Exercise brief — Each line from the opening of the records that follow to the line with "1022.5 to 1029.0." needs to be written out exactly. Add nothing.

Records for this exercise —
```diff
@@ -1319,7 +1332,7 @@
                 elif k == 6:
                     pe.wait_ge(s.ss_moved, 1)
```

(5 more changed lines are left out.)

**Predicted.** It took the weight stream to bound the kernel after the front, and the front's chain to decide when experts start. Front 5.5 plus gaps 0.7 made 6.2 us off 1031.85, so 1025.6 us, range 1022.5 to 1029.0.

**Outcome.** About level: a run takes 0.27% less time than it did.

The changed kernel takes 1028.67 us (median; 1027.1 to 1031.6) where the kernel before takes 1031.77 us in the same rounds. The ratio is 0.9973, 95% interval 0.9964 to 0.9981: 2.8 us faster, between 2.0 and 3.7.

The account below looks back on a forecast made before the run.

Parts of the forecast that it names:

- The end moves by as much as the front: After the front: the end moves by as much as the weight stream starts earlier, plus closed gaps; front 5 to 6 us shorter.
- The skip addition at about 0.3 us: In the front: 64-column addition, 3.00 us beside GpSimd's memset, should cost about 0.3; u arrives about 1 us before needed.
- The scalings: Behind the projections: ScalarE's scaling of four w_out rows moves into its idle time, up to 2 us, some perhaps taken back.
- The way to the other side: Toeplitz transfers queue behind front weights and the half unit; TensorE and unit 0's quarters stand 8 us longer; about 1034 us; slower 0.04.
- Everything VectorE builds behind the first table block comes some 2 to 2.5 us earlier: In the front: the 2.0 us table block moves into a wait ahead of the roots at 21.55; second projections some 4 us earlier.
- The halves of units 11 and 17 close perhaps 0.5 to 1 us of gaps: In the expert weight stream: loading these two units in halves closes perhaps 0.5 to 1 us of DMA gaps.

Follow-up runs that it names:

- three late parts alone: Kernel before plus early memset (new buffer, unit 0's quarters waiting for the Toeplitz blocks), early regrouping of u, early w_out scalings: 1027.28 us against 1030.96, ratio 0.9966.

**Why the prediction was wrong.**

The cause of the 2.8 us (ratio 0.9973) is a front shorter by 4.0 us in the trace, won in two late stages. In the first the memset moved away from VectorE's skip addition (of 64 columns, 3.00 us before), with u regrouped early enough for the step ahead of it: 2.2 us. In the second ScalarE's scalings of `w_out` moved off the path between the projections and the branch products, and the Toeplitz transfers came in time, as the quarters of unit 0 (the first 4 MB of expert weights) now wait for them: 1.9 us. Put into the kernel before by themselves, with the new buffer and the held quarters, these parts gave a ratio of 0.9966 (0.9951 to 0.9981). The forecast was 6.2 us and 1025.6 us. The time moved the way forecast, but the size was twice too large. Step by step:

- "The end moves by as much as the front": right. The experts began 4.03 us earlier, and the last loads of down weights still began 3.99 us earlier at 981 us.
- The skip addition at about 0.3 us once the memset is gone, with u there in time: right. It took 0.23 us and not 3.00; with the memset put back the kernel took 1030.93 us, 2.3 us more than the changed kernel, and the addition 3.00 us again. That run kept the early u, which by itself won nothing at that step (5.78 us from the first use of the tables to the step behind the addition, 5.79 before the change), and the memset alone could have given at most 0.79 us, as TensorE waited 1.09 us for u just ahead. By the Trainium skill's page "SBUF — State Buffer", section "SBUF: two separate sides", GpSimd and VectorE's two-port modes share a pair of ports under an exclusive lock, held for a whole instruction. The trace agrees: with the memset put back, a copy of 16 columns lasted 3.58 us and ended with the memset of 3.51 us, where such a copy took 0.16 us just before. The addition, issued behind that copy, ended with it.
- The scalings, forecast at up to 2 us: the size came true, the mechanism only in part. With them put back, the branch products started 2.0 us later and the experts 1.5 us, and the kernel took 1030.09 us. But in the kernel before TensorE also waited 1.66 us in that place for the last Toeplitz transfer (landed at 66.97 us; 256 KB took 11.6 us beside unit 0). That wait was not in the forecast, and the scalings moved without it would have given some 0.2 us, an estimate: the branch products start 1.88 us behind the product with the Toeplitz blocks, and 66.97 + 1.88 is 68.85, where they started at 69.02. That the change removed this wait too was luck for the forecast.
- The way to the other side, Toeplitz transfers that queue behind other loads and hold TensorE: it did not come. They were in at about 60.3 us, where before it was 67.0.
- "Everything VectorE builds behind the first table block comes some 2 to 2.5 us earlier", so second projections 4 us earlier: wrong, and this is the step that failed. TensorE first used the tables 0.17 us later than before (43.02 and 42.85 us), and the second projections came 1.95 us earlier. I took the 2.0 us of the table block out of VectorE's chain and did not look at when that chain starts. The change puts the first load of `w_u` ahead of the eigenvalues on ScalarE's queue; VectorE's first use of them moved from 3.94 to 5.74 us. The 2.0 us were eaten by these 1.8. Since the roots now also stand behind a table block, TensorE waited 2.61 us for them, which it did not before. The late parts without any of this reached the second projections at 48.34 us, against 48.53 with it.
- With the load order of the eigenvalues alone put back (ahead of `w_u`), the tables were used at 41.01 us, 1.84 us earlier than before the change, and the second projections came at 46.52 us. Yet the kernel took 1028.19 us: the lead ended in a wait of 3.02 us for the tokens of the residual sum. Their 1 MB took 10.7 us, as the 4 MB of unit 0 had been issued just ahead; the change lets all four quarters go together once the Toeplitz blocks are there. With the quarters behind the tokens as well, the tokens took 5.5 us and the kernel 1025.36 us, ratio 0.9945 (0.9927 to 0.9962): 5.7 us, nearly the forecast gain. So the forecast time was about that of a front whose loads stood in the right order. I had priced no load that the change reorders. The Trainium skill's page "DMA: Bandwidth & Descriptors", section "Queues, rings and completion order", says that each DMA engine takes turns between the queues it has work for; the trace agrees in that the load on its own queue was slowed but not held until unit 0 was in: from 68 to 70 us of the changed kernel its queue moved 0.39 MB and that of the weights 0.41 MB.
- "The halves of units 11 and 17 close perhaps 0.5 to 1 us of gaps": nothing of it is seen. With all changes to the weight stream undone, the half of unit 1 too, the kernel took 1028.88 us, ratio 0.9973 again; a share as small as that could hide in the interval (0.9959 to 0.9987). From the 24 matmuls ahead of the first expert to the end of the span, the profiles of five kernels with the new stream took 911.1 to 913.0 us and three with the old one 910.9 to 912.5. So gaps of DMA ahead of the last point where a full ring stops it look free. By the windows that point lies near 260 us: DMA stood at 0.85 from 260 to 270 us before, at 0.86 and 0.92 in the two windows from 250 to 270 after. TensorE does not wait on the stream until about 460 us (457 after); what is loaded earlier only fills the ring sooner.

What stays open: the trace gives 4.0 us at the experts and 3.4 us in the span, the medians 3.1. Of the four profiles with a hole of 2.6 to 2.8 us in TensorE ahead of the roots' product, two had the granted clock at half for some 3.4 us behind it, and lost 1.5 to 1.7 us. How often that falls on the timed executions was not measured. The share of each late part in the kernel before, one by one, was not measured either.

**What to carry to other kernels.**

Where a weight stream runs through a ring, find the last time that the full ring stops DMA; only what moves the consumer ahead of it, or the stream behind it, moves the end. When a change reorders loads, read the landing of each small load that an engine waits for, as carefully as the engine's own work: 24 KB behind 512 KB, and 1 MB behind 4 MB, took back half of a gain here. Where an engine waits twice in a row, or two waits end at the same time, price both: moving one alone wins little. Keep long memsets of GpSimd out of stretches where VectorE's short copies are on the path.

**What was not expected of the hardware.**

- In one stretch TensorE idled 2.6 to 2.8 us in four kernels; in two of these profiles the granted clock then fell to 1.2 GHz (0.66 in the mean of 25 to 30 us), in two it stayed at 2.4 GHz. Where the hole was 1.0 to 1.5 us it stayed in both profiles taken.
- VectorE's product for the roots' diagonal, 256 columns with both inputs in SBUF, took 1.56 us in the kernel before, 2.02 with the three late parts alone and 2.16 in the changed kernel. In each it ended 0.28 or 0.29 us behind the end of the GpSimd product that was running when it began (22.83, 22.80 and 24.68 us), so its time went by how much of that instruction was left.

Answer space —
```diff
@@ -1319,7 +1332,7 @@
                 elif k == 6:
                     pe.wait_ge(s.ss_moved, 1)
```

(5 more changed lines are left out.)

**Predicted.** It took the weight stream to bound the kernel after the front, and the front's chain to decide when experts start. Front 5.5 plus gaps 0.7 made 6.2 us off 1031.85, so 1025.6 us, range 1022.5 to 1029.0.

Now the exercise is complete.